→ **HOW TO COMPLETE THIS TASK**: Wherever the string "ropes" appears in the records, return the line that holds it.

→ **EXCERPTED DATA**:
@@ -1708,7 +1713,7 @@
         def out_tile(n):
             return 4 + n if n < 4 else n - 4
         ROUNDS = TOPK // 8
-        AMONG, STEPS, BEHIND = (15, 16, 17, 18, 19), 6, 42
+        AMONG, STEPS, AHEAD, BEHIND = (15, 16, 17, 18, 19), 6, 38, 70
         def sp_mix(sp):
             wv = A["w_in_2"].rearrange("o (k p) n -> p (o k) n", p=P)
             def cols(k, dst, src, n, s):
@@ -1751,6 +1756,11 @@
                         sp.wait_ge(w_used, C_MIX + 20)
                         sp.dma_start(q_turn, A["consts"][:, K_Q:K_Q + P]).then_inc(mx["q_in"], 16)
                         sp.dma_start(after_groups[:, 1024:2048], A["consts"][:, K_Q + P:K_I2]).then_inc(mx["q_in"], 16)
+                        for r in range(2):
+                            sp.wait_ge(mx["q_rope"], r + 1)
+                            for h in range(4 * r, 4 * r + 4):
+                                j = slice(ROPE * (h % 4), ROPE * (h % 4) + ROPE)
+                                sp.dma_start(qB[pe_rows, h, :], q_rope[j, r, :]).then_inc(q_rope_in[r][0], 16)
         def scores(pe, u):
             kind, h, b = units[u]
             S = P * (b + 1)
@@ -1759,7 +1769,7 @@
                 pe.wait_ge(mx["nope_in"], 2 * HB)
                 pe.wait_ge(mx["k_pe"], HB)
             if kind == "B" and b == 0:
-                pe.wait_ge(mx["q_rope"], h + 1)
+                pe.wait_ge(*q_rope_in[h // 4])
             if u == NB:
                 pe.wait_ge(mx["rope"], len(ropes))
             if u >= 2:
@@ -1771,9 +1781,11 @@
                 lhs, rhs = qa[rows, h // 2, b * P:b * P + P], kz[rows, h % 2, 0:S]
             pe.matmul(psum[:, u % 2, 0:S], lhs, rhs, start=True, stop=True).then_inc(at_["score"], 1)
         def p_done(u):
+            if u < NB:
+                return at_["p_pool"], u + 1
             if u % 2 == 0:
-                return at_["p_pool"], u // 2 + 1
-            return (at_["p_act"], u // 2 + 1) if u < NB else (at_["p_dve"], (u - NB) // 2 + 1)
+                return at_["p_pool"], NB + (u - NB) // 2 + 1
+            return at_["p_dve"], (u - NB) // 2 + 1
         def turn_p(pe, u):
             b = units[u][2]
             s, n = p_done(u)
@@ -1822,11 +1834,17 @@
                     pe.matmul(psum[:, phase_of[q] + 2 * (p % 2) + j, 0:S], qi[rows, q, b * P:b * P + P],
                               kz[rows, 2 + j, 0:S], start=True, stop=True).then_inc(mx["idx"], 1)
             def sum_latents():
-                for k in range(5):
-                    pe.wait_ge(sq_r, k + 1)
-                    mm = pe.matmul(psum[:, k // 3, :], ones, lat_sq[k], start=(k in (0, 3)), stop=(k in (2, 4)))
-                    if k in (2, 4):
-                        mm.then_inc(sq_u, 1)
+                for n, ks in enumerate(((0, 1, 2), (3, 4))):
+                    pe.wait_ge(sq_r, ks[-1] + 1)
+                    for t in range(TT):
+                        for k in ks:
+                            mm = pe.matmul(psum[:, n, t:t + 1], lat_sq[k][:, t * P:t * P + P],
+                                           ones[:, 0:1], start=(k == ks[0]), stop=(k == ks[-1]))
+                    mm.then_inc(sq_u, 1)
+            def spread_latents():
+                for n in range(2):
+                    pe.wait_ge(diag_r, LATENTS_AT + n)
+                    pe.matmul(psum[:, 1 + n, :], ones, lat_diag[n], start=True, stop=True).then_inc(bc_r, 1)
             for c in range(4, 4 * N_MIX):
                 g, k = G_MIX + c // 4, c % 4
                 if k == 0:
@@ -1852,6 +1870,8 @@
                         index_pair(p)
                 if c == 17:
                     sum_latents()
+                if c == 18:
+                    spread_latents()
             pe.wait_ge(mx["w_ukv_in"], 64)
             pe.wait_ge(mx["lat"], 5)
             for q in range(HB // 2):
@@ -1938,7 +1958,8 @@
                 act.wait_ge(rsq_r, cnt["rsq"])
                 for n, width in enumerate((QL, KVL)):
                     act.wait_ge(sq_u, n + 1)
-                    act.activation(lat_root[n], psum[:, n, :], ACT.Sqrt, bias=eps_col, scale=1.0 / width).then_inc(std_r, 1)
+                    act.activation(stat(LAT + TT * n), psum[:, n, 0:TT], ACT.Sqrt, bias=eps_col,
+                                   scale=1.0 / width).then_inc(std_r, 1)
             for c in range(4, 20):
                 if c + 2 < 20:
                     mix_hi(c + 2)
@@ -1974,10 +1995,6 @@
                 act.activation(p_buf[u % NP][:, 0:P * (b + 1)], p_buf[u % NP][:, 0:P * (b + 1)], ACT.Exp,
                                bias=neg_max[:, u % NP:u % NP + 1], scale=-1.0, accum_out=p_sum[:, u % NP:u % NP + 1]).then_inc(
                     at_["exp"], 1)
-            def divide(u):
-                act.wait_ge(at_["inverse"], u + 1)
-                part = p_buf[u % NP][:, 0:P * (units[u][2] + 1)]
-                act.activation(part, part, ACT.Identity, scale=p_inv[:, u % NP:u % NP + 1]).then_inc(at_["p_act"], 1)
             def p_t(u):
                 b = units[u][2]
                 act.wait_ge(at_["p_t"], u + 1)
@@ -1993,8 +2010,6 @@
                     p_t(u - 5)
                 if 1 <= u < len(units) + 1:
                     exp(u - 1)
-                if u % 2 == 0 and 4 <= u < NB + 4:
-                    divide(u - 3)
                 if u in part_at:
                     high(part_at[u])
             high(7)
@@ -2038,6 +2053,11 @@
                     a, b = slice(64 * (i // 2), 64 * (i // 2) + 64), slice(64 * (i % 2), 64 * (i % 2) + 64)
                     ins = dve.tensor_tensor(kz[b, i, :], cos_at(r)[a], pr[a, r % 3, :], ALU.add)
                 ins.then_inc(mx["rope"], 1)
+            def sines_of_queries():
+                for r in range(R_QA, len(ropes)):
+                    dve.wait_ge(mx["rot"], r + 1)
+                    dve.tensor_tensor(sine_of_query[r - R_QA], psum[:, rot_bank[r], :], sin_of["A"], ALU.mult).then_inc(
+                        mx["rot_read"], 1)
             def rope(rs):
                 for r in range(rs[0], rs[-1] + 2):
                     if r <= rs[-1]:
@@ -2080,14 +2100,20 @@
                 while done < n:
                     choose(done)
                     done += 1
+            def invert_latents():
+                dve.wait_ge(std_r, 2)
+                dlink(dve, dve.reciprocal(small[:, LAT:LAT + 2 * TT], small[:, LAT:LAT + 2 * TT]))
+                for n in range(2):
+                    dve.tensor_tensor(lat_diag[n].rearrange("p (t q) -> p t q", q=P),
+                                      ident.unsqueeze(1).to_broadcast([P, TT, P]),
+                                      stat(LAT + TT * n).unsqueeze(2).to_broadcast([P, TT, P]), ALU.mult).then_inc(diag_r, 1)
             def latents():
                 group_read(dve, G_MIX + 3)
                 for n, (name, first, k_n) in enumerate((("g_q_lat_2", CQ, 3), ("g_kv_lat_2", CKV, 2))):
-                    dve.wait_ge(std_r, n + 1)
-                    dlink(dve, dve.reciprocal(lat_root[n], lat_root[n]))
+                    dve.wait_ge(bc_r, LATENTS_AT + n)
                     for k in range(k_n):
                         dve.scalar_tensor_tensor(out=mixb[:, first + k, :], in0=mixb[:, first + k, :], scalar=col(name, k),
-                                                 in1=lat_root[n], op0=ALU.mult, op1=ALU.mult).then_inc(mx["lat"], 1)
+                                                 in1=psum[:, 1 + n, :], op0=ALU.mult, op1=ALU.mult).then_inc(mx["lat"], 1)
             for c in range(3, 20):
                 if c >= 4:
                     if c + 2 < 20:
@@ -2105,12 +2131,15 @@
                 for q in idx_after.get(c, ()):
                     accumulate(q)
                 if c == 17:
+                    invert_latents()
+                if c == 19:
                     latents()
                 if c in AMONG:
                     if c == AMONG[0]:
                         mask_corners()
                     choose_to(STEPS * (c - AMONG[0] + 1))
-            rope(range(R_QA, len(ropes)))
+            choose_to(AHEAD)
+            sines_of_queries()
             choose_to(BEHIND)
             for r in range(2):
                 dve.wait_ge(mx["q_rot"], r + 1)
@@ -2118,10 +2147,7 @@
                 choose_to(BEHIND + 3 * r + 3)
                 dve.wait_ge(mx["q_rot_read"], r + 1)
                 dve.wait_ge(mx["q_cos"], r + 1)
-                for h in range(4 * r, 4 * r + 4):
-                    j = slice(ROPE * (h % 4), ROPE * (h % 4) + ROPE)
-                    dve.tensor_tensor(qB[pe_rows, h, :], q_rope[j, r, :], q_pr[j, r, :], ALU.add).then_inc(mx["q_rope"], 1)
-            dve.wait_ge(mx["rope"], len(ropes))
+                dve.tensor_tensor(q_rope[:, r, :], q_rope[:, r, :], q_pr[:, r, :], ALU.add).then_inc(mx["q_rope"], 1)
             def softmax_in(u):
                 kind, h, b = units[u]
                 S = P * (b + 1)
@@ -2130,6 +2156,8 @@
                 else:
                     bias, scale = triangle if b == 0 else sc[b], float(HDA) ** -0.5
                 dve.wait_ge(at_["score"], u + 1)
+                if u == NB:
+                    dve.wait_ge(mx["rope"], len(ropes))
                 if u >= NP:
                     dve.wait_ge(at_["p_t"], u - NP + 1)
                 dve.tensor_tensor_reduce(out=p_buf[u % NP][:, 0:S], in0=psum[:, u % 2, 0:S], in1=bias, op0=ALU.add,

→ **RESPONSE TO THE EXERCISE**:
                 pe.wait_ge(mx["rope"], len(ropes))
+                for r in range(R_QA, len(ropes)):
-            rope(range(R_QA, len(ropes)))
-            dve.wait_ge(mx["rope"], len(ropes))
+                    dve.wait_ge(mx["rope"], len(ropes))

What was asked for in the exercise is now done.